Excerpts from a dataset
=== Begin Enclosure ===

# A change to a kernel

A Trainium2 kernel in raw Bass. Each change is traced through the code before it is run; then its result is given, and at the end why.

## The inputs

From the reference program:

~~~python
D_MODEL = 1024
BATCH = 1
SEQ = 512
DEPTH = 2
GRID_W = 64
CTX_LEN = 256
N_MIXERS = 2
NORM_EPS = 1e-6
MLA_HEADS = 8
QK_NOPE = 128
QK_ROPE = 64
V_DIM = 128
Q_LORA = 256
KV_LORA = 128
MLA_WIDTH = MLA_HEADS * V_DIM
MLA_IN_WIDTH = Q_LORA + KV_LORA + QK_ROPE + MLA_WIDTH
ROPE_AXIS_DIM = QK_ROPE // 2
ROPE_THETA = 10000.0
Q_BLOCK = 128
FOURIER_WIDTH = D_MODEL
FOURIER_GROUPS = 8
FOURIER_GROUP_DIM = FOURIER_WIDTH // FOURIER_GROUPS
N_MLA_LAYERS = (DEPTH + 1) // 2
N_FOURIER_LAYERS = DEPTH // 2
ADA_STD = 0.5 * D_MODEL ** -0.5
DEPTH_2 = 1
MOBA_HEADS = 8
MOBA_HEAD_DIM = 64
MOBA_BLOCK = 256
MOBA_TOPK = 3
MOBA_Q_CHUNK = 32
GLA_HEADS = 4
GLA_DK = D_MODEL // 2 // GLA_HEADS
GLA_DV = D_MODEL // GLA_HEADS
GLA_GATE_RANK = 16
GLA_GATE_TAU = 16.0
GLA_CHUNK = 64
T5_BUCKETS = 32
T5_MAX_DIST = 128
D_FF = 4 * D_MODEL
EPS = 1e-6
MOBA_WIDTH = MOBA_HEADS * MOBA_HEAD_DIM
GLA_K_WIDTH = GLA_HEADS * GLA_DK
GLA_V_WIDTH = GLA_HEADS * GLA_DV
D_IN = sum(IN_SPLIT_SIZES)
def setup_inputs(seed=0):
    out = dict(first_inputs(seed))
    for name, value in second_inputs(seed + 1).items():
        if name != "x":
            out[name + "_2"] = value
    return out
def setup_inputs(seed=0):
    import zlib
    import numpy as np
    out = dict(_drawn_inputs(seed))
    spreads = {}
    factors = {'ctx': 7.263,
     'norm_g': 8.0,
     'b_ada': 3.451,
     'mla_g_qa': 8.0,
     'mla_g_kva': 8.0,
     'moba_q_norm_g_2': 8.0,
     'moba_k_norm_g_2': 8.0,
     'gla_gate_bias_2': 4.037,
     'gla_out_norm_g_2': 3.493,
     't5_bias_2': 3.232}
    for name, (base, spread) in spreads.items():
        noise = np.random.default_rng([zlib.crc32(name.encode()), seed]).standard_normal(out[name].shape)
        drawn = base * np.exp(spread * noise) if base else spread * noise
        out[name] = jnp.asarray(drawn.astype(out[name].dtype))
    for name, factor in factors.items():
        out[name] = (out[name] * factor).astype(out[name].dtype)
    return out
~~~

=== End Enclosure ===

What this task involves:
Your answer must be an exact copy of every record.

Answer to this task:
# A change to a kernel

A Trainium2 kernel in raw Bass. Each change is traced through the code before it is run; then its result is given, and at the end why.

## The inputs

From the reference program:

~~~python
D_MODEL = 1024
BATCH = 1
SEQ = 512
DEPTH = 2
GRID_W = 64
CTX_LEN = 256
N_MIXERS = 2
NORM_EPS = 1e-6
MLA_HEADS = 8
QK_NOPE = 128
QK_ROPE = 64
V_DIM = 128
Q_LORA = 256
KV_LORA = 128
MLA_WIDTH = MLA_HEADS * V_DIM
MLA_IN_WIDTH = Q_LORA + KV_LORA + QK_ROPE + MLA_WIDTH
ROPE_AXIS_DIM = QK_ROPE // 2
ROPE_THETA = 10000.0
Q_BLOCK = 128
FOURIER_WIDTH = D_MODEL
FOURIER_GROUPS = 8
FOURIER_GROUP_DIM = FOURIER_WIDTH // FOURIER_GROUPS
N_MLA_LAYERS = (DEPTH + 1) // 2
N_FOURIER_LAYERS = DEPTH // 2
ADA_STD = 0.5 * D_MODEL ** -0.5
DEPTH_2 = 1
MOBA_HEADS = 8
MOBA_HEAD_DIM = 64
MOBA_BLOCK = 256
MOBA_TOPK = 3
MOBA_Q_CHUNK = 32
GLA_HEADS = 4
GLA_DK = D_MODEL // 2 // GLA_HEADS
GLA_DV = D_MODEL // GLA_HEADS
GLA_GATE_RANK = 16
GLA_GATE_TAU = 16.0
GLA_CHUNK = 64
T5_BUCKETS = 32
T5_MAX_DIST = 128
D_FF = 4 * D_MODEL
EPS = 1e-6
MOBA_WIDTH = MOBA_HEADS * MOBA_HEAD_DIM
GLA_K_WIDTH = GLA_HEADS * GLA_DK
GLA_V_WIDTH = GLA_HEADS * GLA_DV
D_IN = sum(IN_SPLIT_SIZES)
def setup_inputs(seed=0):
    out = dict(first_inputs(seed))
    for name, value in second_inputs(seed + 1).items():
        if name != "x":
            out[name + "_2"] = value
    return out
def setup_inputs(seed=0):
    import zlib
    import numpy as np
    out = dict(_drawn_inputs(seed))
    spreads = {}
    factors = {'ctx': 7.263,
     'norm_g': 8.0,
     'b_ada': 3.451,
     'mla_g_qa': 8.0,
     'mla_g_kva': 8.0,
     'moba_q_norm_g_2': 8.0,
     'moba_k_norm_g_2': 8.0,
     'gla_gate_bias_2': 4.037,
     'gla_out_norm_g_2': 3.493,
     't5_bias_2': 3.232}
    for name, (base, spread) in spreads.items():
        noise = np.random.default_rng([zlib.crc32(name.encode()), seed]).standard_normal(out[name].shape)
        drawn = base * np.exp(spread * noise) if base else spread * noise
        out[name] = jnp.asarray(drawn.astype(out[name].dtype))
    for name, factor in factors.items():
        out[name] = (out[name] * factor).astype(out[name].dtype)
    return out
~~~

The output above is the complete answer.